Exercise instructions:
Which lines of the entries contain the word "zlib"? Please list them.

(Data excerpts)
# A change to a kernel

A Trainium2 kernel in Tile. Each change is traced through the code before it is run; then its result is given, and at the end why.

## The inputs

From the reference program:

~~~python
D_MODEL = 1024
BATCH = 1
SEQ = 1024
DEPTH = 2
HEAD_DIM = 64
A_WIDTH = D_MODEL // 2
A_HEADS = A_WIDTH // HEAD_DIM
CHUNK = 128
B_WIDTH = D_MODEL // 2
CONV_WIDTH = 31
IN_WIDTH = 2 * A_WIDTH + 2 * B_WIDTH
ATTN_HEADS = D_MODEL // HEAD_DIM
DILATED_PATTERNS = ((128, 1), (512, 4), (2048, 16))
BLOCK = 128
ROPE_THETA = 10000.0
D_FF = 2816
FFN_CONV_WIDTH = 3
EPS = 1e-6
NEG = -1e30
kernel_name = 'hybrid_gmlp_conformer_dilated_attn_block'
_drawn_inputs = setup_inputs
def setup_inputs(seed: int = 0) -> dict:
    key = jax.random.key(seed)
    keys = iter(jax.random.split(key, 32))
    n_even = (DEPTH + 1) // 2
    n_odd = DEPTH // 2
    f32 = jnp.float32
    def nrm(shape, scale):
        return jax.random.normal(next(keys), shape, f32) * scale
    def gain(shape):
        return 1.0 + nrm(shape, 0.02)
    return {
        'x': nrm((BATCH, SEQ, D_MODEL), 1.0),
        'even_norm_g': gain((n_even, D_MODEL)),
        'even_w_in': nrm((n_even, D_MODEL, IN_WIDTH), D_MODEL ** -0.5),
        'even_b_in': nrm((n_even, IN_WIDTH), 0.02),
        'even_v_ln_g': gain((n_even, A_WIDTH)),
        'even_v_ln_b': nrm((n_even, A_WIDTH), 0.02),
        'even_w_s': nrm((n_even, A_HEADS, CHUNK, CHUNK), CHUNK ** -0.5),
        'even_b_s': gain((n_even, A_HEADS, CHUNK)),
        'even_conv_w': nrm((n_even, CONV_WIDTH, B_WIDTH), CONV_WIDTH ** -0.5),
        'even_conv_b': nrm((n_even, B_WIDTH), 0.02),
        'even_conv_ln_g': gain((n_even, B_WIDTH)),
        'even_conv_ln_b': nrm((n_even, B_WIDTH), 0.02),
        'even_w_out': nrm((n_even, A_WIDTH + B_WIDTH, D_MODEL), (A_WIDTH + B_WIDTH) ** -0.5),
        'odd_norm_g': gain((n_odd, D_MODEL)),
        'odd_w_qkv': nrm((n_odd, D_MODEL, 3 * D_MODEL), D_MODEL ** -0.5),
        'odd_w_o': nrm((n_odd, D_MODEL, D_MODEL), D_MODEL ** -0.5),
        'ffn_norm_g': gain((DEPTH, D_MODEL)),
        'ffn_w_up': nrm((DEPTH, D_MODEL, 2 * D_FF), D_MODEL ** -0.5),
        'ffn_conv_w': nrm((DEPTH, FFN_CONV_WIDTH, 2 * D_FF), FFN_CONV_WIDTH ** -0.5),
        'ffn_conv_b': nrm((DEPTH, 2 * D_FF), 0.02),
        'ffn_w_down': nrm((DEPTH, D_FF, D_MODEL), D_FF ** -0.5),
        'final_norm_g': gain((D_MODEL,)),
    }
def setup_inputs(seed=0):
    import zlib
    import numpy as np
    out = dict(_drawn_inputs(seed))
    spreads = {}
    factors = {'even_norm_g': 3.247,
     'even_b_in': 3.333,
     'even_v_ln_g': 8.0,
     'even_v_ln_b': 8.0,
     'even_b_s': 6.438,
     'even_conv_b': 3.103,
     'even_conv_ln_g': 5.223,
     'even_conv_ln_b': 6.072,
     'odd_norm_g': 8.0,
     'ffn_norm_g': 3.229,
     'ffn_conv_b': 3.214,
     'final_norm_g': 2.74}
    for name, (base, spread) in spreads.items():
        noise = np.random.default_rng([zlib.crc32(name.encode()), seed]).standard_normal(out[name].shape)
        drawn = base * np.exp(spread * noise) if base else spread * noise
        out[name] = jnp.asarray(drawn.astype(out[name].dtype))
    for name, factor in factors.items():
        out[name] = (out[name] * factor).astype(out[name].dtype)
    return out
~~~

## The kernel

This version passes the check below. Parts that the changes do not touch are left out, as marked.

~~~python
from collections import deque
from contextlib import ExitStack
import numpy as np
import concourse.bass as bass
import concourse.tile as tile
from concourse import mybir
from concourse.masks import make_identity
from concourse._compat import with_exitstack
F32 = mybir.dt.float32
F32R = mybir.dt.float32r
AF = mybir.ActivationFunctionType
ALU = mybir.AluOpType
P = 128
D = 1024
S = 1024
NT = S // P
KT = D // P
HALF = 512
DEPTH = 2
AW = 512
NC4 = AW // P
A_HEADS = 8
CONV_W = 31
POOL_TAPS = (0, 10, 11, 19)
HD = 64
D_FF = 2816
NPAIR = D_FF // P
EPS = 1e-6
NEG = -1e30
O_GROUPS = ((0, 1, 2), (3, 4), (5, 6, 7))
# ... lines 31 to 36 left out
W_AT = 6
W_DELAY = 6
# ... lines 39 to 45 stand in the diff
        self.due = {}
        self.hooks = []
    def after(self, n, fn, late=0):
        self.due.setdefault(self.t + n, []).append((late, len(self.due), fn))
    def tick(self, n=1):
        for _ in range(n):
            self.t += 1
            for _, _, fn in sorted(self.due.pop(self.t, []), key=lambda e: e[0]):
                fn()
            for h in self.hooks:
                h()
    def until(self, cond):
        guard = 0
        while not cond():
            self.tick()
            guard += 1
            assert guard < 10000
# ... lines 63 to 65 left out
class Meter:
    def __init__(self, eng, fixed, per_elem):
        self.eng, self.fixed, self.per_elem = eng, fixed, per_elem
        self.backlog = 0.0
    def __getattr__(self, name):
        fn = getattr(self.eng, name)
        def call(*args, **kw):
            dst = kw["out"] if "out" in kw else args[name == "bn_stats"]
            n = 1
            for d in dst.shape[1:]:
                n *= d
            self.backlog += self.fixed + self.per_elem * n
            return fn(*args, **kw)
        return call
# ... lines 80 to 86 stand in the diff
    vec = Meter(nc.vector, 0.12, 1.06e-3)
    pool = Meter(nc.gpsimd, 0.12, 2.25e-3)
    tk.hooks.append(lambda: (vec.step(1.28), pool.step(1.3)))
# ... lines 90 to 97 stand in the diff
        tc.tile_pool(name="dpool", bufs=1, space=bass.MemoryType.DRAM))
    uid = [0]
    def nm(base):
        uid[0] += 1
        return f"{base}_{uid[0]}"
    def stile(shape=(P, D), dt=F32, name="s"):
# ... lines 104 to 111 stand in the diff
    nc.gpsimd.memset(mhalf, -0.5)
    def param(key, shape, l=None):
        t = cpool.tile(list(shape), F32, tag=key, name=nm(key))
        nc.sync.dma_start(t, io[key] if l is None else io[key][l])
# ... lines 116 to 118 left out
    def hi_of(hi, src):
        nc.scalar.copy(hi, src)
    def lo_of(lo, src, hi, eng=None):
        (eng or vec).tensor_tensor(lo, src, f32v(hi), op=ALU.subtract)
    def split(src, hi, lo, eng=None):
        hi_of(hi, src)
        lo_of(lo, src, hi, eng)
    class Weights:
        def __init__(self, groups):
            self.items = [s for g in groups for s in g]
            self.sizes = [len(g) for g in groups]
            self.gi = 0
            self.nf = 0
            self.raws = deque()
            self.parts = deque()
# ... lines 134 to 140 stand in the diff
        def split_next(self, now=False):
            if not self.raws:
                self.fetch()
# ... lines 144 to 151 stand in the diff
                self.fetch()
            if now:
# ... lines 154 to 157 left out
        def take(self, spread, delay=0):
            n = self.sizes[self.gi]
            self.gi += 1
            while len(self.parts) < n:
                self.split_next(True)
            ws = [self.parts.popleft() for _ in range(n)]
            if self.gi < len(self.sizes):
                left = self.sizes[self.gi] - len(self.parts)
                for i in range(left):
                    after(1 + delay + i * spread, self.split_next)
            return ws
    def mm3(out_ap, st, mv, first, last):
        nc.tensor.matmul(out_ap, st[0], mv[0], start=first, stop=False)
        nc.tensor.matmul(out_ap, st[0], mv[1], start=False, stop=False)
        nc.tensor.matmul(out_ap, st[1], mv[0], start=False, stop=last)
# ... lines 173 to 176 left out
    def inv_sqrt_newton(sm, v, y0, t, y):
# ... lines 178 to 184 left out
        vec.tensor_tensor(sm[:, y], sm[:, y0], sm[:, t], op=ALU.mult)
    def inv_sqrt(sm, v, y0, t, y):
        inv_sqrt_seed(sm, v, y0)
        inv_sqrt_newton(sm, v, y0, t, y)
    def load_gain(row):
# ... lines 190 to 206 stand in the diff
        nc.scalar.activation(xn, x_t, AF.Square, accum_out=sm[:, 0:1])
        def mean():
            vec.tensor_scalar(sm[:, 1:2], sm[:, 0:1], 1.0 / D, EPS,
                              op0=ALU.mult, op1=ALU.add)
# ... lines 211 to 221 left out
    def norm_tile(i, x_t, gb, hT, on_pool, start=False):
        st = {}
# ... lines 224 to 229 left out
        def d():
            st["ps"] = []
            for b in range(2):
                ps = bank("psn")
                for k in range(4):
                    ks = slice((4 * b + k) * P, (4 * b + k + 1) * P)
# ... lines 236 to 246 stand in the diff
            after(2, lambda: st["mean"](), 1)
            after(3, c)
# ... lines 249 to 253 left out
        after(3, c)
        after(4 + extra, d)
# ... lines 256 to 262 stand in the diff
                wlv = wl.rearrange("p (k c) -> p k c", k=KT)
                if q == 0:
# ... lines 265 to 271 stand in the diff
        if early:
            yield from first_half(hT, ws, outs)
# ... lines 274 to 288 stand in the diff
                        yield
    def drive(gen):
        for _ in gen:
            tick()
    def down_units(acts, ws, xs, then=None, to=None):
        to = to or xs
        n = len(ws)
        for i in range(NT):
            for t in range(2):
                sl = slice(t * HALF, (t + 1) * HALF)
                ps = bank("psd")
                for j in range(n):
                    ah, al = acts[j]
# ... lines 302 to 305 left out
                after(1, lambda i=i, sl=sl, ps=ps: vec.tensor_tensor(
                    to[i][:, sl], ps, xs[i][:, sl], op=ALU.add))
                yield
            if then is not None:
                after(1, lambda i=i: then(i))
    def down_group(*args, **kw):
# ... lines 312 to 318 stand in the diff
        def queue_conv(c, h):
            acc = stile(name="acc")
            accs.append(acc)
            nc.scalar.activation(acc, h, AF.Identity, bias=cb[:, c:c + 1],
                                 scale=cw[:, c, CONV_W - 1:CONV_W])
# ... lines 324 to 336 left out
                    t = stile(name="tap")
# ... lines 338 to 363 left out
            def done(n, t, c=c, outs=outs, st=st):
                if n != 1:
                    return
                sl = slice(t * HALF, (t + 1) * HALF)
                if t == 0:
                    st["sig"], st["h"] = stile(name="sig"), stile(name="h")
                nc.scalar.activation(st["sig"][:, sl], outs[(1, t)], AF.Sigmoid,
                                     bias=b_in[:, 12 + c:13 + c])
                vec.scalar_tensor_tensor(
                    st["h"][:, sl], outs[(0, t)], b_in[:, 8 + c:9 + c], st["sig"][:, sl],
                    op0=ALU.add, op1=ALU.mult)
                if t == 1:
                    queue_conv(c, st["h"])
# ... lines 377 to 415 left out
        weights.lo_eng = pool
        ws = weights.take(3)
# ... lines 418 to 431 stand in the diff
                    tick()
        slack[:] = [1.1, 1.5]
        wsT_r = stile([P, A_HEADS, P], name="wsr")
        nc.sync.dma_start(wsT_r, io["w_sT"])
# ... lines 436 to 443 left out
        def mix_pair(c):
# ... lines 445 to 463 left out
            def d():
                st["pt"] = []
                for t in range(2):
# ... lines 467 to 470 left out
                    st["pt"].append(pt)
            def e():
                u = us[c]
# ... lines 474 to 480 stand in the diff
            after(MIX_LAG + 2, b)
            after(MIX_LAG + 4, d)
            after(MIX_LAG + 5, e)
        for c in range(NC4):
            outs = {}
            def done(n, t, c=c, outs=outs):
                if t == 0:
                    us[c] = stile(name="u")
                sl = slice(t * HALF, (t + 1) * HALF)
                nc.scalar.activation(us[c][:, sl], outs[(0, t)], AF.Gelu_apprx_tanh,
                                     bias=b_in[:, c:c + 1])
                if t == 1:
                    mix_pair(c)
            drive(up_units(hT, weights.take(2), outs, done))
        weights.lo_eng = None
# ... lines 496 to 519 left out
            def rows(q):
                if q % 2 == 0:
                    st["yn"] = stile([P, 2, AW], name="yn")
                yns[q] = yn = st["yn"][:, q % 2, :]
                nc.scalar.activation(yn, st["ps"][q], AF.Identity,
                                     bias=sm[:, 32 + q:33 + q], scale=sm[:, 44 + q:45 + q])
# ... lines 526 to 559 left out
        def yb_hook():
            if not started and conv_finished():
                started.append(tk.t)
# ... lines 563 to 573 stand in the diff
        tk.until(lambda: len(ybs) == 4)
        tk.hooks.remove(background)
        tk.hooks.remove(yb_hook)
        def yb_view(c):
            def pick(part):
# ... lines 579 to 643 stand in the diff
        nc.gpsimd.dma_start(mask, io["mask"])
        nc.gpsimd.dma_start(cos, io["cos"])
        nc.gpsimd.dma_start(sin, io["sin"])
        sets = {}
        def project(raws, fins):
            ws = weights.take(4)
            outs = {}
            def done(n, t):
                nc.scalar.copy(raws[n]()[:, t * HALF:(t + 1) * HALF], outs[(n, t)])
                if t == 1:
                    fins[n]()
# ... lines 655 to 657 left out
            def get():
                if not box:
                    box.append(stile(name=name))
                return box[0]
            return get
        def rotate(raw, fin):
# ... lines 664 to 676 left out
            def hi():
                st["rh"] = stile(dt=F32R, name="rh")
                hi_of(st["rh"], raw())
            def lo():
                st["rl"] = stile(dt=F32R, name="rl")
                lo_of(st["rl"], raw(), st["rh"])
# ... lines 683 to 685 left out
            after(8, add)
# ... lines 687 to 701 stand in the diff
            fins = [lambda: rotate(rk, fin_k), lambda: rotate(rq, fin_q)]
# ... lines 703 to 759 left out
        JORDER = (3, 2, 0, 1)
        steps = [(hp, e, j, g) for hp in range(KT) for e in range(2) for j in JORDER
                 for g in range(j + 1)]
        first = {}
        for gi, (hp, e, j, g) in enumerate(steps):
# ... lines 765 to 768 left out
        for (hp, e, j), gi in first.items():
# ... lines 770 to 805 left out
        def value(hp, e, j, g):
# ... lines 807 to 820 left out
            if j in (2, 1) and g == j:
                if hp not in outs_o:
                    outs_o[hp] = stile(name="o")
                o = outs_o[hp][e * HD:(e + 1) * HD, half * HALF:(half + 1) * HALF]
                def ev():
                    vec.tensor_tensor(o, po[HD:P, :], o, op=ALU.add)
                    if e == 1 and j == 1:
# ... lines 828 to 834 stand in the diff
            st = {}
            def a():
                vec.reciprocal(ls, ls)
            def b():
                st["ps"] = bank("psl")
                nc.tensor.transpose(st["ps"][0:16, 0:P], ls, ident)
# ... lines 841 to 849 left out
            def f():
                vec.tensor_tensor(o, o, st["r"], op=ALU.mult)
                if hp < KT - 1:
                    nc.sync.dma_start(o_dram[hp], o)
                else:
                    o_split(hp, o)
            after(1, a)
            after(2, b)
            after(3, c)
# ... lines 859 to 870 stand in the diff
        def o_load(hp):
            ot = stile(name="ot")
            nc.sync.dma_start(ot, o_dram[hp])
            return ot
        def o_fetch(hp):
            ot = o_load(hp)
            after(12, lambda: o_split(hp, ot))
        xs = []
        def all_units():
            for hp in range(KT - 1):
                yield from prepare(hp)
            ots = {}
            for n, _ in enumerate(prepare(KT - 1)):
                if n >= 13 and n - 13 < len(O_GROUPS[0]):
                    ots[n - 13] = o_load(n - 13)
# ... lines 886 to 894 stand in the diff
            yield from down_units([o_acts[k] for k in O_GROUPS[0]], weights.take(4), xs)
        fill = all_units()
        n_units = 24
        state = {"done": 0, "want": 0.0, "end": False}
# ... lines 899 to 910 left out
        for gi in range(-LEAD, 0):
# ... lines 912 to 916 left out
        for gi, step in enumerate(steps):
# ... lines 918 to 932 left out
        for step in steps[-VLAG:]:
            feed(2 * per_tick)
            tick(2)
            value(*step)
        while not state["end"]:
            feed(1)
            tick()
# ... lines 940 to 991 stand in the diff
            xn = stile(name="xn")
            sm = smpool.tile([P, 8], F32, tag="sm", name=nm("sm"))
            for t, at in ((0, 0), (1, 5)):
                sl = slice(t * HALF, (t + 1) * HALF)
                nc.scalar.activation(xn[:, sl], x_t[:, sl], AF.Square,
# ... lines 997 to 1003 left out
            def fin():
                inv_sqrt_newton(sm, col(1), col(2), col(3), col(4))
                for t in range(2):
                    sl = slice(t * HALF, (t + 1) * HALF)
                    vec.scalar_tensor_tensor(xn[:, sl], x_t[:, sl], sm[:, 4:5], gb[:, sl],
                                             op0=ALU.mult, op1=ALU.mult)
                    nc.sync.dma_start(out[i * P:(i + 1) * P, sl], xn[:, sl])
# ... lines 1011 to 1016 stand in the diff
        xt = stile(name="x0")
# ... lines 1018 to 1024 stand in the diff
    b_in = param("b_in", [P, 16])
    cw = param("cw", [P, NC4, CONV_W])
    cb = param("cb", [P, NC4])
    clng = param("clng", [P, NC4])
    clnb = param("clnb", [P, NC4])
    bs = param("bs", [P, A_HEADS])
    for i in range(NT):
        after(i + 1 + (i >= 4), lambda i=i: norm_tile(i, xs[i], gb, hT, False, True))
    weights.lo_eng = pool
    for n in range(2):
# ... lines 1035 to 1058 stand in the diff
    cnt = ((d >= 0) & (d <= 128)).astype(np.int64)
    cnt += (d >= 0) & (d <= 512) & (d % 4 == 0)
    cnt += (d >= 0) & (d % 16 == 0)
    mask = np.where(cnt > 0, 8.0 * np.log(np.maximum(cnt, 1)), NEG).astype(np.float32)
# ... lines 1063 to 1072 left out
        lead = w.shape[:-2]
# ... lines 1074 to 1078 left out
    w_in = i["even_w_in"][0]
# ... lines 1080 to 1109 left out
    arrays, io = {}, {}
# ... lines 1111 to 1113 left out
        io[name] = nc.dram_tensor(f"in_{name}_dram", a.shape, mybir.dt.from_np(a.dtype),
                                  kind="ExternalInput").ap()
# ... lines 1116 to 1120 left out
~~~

Output for this task:
    import zlib
        noise = np.random.default_rng([zlib.crc32(name.encode()), seed]).standard_normal(out[name].shape)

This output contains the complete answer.